Go through the lines below and copy any that hold the string "positions".

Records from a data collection
========================================================================

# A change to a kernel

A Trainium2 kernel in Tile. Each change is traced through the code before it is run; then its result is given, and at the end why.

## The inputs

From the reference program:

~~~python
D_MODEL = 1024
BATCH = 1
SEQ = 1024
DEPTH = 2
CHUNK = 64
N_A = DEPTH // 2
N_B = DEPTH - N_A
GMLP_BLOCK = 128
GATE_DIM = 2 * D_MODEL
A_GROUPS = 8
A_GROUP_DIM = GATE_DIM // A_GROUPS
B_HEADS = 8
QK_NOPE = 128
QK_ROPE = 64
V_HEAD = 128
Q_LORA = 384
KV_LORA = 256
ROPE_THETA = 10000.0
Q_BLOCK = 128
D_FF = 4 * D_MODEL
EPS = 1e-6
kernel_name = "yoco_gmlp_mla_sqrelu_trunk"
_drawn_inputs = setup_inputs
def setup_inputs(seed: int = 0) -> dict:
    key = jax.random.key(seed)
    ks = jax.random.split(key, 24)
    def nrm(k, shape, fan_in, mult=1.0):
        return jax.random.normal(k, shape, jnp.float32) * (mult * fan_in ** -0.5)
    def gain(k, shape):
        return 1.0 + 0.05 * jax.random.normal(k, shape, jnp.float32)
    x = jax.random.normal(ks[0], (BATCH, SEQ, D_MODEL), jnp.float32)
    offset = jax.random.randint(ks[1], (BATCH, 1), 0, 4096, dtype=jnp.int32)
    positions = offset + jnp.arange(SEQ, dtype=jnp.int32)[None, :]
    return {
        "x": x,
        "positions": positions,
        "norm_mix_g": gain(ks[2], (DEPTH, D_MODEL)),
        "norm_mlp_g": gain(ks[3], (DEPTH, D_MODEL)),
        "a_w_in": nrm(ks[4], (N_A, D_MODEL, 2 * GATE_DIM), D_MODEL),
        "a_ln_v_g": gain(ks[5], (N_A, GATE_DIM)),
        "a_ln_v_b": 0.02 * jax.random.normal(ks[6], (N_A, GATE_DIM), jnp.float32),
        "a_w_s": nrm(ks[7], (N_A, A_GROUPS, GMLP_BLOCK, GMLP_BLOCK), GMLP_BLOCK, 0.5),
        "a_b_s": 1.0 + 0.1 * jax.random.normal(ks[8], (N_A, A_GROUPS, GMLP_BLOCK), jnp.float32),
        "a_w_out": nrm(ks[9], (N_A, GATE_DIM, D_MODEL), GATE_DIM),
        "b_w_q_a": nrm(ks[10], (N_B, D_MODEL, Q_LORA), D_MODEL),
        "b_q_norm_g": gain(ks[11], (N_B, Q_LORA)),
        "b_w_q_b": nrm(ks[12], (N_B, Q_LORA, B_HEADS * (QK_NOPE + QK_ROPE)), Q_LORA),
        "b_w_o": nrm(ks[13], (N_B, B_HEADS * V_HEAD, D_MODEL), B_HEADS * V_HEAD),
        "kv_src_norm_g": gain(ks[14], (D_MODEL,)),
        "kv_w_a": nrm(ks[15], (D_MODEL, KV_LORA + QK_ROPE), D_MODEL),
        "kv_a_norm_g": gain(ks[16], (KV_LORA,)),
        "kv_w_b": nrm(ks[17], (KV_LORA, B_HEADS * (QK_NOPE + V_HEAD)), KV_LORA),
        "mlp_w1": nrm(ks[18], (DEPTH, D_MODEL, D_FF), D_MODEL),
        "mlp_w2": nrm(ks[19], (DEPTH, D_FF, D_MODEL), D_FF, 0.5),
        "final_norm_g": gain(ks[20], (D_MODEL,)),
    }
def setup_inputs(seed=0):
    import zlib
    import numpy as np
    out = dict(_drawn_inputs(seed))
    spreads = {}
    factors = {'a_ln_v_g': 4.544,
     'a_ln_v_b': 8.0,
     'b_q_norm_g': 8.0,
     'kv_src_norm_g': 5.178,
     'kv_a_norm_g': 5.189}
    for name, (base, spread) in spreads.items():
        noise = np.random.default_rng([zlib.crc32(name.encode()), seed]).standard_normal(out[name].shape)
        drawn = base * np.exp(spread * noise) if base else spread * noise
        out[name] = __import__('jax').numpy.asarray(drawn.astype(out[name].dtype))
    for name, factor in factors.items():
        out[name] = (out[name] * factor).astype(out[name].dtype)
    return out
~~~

========================================================================

— Solution for this task —
    positions = offset + jnp.arange(SEQ, dtype=jnp.int32)[None, :]
        "positions": positions,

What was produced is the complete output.